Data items
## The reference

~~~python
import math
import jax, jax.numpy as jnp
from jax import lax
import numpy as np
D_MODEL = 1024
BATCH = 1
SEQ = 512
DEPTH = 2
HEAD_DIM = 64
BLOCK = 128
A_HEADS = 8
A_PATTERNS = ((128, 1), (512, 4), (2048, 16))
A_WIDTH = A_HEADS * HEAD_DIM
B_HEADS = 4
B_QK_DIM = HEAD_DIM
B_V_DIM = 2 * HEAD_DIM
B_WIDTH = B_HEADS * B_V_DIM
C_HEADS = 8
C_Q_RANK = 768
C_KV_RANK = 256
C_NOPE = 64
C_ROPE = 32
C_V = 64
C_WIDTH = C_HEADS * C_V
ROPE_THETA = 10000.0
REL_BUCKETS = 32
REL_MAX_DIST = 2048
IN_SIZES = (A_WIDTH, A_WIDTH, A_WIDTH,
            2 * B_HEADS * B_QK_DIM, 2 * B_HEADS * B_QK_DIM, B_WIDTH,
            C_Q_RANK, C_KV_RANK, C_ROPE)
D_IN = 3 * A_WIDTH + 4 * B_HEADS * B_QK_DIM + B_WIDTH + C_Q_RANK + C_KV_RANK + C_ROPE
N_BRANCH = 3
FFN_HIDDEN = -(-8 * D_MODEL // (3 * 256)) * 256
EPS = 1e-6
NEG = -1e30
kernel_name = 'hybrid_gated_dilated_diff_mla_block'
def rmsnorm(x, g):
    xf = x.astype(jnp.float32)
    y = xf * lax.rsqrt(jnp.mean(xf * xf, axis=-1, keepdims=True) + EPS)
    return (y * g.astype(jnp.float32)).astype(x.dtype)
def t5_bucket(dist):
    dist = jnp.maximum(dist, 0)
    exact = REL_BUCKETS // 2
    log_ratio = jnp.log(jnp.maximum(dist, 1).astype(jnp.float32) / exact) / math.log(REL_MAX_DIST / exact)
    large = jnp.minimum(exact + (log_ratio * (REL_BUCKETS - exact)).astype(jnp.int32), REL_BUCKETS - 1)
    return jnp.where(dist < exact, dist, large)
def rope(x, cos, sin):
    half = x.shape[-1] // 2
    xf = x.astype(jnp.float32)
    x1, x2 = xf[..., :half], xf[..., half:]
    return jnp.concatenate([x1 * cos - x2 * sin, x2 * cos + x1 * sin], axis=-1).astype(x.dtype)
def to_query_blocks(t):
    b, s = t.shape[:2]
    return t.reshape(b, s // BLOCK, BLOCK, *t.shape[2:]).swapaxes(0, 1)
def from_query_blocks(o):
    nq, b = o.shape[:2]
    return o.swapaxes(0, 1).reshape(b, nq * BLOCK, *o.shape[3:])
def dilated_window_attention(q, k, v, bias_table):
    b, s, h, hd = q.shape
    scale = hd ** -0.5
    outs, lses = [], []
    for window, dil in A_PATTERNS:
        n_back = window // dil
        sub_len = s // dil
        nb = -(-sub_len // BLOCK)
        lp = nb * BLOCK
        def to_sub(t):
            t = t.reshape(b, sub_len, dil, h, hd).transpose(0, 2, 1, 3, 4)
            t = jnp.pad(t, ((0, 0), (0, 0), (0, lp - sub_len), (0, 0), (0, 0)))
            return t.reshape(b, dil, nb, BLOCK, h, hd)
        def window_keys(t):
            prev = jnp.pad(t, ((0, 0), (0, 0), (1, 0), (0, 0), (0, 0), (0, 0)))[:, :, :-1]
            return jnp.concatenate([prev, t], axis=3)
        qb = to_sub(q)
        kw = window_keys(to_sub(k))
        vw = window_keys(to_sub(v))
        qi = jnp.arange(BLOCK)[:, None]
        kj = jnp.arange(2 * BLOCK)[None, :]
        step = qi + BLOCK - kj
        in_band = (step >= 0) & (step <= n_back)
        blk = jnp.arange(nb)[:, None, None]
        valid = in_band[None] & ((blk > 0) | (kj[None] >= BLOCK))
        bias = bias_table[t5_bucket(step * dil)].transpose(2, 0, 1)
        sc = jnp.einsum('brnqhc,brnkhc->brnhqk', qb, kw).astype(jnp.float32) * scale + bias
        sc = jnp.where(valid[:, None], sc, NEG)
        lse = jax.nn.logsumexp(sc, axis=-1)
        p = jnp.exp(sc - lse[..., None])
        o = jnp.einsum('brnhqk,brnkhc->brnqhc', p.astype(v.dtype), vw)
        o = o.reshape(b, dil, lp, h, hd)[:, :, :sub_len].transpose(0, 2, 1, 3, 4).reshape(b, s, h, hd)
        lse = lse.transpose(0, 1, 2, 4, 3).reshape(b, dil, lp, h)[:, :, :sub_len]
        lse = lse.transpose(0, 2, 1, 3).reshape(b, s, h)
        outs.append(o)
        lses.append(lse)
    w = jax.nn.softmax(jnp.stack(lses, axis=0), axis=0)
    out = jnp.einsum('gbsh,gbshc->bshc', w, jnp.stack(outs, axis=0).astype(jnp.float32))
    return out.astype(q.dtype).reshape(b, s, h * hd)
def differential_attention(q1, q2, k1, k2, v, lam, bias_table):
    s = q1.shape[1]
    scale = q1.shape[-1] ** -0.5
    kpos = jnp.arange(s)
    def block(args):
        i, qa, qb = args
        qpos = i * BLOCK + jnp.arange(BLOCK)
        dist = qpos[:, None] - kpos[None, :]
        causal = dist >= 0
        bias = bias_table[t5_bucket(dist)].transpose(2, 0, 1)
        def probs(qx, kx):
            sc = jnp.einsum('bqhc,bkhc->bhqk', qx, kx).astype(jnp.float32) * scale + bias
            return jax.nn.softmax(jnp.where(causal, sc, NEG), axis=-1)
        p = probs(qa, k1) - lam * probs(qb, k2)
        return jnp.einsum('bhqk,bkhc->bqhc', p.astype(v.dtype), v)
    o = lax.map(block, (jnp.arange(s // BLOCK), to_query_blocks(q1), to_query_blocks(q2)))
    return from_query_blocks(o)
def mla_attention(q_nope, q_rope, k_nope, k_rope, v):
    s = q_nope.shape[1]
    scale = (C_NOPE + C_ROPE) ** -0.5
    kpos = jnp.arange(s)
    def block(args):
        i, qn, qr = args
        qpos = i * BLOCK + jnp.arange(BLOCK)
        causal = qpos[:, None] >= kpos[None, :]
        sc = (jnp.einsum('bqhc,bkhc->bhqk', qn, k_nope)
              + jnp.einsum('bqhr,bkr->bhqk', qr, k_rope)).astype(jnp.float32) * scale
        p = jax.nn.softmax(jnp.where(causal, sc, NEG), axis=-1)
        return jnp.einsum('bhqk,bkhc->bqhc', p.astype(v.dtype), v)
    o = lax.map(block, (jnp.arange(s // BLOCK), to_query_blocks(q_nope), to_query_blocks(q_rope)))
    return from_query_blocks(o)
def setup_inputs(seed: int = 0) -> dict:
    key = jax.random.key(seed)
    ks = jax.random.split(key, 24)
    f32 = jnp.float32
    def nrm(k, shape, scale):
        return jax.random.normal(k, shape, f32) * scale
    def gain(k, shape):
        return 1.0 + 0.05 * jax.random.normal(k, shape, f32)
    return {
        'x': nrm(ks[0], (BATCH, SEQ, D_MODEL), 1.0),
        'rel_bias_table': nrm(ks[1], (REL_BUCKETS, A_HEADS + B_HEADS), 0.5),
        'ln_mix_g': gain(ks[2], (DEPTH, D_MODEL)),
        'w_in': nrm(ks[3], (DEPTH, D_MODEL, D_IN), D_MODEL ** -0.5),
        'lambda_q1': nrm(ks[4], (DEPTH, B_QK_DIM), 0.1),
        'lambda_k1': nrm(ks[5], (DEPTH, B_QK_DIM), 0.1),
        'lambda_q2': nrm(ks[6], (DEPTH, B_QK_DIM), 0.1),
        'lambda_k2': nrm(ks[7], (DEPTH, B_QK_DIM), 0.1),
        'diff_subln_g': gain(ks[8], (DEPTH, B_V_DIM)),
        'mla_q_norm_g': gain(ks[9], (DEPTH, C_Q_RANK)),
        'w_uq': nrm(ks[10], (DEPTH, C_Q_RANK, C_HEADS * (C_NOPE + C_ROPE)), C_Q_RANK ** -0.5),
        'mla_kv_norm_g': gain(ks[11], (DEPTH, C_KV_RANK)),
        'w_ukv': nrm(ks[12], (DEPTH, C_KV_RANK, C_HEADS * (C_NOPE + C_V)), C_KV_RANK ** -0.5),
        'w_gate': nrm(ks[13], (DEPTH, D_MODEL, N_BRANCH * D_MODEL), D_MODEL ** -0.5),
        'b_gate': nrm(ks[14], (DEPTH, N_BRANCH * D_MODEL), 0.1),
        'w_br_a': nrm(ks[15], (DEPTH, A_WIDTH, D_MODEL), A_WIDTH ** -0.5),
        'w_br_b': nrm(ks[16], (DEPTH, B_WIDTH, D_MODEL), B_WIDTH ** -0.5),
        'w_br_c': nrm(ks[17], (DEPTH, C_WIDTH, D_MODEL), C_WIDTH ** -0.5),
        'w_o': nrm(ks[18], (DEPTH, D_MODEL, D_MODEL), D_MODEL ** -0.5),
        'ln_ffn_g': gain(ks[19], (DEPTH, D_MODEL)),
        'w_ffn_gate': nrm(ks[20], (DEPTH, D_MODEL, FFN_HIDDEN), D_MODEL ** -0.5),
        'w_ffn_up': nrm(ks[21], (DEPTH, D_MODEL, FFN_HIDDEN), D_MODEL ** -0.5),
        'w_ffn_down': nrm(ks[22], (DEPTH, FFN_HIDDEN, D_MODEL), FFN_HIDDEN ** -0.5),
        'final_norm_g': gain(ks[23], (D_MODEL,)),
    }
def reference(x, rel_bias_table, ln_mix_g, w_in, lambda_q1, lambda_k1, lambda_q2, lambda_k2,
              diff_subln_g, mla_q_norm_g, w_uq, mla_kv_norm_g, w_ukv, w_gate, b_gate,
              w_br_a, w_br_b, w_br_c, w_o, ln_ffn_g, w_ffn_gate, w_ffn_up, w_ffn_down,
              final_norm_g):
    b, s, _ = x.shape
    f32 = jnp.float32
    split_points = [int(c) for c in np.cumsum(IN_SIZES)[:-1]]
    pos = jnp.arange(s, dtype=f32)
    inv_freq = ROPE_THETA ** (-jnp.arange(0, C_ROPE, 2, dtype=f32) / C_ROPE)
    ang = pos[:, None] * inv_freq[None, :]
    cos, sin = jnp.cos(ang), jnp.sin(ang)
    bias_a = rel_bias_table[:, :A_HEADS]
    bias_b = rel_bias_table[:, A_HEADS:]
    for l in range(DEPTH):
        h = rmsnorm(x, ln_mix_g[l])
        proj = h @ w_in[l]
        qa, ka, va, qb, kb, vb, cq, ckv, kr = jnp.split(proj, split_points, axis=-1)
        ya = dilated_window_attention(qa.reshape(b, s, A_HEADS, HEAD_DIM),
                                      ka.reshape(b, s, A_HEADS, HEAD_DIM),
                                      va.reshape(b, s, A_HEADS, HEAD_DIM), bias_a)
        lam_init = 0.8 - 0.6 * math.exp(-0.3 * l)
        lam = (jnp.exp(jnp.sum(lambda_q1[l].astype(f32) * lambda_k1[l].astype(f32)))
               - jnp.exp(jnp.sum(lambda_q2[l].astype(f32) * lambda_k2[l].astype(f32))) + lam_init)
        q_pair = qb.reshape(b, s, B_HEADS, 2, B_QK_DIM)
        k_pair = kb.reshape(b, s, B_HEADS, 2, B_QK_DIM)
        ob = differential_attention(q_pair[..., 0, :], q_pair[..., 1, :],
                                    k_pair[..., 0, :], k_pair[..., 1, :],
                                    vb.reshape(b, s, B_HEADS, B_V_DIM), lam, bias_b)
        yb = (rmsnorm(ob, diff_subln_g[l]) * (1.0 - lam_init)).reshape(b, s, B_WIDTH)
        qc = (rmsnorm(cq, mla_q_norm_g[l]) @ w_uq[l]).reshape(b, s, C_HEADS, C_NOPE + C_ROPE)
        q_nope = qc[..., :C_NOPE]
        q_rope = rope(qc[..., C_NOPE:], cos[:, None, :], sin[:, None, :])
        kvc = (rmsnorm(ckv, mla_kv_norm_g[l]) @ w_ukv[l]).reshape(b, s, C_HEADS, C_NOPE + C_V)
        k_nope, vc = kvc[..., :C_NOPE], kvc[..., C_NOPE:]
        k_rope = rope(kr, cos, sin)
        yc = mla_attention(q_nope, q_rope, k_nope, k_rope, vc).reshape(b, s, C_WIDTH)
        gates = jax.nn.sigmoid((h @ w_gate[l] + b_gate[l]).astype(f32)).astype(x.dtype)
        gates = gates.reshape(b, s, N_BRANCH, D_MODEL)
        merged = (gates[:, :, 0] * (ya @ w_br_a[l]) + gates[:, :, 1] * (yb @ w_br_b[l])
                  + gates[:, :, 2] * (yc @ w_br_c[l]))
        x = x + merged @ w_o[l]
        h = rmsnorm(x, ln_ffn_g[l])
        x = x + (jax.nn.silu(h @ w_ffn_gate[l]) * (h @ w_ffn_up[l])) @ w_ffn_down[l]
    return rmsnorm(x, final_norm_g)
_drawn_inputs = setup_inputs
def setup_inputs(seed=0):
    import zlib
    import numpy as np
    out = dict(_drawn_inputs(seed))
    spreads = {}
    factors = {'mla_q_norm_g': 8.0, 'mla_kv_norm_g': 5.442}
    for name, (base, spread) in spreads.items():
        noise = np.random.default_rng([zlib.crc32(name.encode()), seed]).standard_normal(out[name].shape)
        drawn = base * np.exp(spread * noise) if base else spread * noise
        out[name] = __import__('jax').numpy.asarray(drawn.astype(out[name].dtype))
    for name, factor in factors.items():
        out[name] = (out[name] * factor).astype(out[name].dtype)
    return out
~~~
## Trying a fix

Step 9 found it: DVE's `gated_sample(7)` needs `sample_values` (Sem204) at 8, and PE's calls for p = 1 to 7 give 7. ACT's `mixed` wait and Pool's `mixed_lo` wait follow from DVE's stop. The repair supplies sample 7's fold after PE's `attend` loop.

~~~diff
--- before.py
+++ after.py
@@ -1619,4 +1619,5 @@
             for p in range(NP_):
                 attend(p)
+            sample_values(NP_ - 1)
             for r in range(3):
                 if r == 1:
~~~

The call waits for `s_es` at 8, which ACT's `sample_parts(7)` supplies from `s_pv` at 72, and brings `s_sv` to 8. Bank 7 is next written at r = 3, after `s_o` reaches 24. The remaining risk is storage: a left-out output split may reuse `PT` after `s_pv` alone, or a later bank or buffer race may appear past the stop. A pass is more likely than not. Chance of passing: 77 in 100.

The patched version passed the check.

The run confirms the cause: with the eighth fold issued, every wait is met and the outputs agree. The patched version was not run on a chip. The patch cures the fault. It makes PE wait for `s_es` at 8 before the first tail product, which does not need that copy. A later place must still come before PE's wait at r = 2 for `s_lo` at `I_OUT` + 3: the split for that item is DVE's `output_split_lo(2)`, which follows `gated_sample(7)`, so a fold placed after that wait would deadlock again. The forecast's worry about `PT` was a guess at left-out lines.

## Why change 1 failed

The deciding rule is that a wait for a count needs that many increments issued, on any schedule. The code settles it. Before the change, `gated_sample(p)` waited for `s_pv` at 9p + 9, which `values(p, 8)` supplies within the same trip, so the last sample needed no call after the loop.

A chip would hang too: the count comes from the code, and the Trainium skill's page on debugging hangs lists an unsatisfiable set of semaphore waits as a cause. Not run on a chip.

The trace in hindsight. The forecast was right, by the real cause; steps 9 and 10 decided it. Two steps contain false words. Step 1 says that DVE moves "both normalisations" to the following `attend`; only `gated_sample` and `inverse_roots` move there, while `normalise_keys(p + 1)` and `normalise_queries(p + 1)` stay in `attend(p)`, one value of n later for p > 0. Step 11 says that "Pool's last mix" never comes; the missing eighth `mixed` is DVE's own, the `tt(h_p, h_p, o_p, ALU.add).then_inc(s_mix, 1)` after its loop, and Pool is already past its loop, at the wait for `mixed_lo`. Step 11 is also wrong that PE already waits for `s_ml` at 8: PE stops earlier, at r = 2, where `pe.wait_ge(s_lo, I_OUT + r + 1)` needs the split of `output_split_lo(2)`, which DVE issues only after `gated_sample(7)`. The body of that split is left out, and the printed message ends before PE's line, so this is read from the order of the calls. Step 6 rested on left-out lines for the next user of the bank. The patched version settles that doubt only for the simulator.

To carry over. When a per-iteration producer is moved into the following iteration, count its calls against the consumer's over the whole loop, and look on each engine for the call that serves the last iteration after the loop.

▸ **What you should do**:
Beginning at the top of the entries above, output each line exactly, and end with the line in which "B_V_DIM = 2 * HEAD_DIM" appears.

▸ **Task answer**:
## The reference

~~~python
import math
import jax, jax.numpy as jnp
from jax import lax
import numpy as np
D_MODEL = 1024
BATCH = 1
SEQ = 512
DEPTH = 2
HEAD_DIM = 64
BLOCK = 128
A_HEADS = 8
A_PATTERNS = ((128, 1), (512, 4), (2048, 16))
A_WIDTH = A_HEADS * HEAD_DIM
B_HEADS = 4
B_QK_DIM = HEAD_DIM
B_V_DIM = 2 * HEAD_DIM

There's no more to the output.